> [Data for processing]
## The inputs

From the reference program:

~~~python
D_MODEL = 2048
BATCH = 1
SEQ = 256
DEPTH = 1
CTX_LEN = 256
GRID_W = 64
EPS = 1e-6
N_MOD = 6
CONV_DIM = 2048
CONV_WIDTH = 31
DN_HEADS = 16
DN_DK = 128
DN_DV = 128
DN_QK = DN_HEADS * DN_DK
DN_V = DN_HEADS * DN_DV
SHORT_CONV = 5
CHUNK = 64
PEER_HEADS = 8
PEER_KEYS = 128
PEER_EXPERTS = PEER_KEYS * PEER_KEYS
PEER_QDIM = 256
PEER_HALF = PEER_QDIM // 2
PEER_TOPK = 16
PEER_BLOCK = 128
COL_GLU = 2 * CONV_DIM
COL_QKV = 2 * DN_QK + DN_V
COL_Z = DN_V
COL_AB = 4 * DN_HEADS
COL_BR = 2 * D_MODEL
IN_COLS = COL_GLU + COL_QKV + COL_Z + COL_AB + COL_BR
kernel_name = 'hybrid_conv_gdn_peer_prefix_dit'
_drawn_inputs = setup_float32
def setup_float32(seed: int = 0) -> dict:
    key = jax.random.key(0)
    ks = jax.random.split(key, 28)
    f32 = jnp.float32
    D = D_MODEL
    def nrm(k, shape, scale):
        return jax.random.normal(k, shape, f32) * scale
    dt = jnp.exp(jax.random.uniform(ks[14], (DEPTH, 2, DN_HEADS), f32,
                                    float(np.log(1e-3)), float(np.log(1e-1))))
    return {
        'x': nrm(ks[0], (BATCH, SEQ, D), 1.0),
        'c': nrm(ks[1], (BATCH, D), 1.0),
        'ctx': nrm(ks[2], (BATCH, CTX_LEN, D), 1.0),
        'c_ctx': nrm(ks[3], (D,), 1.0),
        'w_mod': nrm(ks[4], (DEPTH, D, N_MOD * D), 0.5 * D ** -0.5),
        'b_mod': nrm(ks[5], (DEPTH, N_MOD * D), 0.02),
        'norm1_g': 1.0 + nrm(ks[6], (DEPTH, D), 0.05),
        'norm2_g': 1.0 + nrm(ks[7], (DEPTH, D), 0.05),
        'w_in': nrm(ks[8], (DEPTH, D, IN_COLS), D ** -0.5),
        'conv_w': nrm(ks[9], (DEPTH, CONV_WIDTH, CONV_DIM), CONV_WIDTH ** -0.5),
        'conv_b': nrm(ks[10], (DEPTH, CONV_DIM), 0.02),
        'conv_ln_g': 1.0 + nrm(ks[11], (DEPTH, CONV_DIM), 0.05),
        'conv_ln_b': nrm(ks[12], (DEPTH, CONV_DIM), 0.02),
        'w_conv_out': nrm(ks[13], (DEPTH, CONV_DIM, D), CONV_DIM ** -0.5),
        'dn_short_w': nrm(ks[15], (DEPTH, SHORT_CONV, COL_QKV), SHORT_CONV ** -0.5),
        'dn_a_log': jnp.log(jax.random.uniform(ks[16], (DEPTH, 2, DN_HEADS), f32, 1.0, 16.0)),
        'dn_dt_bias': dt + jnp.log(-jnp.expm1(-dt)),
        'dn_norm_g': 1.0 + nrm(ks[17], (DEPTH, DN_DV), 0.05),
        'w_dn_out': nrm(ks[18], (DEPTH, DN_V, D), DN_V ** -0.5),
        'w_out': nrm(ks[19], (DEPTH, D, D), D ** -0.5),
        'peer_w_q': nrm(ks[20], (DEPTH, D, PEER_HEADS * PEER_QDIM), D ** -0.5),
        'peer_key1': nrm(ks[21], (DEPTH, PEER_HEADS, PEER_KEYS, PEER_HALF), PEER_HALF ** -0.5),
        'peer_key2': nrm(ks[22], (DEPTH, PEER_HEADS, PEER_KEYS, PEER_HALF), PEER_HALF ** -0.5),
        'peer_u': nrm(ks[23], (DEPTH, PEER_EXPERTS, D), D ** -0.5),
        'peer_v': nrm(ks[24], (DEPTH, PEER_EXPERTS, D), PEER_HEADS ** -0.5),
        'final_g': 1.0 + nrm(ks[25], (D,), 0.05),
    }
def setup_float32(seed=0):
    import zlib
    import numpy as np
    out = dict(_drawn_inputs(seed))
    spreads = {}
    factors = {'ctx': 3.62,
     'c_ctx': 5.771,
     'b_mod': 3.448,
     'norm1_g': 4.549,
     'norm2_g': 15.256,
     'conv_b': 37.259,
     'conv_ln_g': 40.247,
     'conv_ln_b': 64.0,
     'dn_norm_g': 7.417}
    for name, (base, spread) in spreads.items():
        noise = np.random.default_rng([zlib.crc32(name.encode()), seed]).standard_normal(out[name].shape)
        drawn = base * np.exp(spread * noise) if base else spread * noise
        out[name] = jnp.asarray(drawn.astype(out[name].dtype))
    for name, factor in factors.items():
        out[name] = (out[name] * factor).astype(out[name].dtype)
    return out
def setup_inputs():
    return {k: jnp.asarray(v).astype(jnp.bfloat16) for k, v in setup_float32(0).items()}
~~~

--

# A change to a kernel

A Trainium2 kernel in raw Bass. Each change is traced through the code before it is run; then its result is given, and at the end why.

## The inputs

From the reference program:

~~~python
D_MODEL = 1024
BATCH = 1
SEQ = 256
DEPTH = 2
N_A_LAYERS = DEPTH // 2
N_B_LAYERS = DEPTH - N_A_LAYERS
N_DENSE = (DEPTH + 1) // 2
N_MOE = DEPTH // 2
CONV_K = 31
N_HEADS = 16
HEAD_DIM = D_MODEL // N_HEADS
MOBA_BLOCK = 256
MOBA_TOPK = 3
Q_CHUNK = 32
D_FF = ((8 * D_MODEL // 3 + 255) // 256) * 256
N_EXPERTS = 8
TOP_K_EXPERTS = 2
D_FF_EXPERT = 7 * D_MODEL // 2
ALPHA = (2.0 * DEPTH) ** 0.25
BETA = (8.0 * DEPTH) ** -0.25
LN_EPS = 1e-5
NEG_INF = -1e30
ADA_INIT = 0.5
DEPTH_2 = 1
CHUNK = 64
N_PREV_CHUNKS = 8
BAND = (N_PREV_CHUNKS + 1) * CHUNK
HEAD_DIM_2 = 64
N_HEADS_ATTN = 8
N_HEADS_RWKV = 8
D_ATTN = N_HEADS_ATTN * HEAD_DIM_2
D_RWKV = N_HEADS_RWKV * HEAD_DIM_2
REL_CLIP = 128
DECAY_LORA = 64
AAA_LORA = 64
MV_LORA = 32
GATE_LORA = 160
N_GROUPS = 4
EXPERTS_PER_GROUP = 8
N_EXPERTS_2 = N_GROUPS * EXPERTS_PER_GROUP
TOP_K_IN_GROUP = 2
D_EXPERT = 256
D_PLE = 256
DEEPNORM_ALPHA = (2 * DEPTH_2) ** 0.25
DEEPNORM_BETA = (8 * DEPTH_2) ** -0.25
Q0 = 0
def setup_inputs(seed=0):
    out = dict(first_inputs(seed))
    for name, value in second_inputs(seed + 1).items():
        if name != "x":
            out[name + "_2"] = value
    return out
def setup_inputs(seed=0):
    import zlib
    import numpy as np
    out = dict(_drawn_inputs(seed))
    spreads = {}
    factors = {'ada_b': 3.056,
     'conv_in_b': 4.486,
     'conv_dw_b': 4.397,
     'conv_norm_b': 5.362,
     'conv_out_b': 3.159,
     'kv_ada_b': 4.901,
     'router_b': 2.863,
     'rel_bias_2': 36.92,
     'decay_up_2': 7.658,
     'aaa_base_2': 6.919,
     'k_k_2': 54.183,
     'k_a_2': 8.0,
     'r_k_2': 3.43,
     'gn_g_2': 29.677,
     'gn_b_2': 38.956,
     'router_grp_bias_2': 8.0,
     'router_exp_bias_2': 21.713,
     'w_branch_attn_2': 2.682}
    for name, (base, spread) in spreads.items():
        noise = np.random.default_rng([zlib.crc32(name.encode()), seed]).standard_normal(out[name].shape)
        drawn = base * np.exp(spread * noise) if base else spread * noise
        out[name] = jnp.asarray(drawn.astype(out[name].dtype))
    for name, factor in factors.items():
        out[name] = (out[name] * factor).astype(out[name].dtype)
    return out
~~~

> [Required action]
In the entries above, find each line that includes the string "shape" and copy it.

> [Finished exercise]
    def nrm(k, shape, scale):
        return jax.random.normal(k, shape, f32) * scale
        noise = np.random.default_rng([zlib.crc32(name.encode()), seed]).standard_normal(out[name].shape)
        noise = np.random.default_rng([zlib.crc32(name.encode()), seed]).standard_normal(out[name].shape)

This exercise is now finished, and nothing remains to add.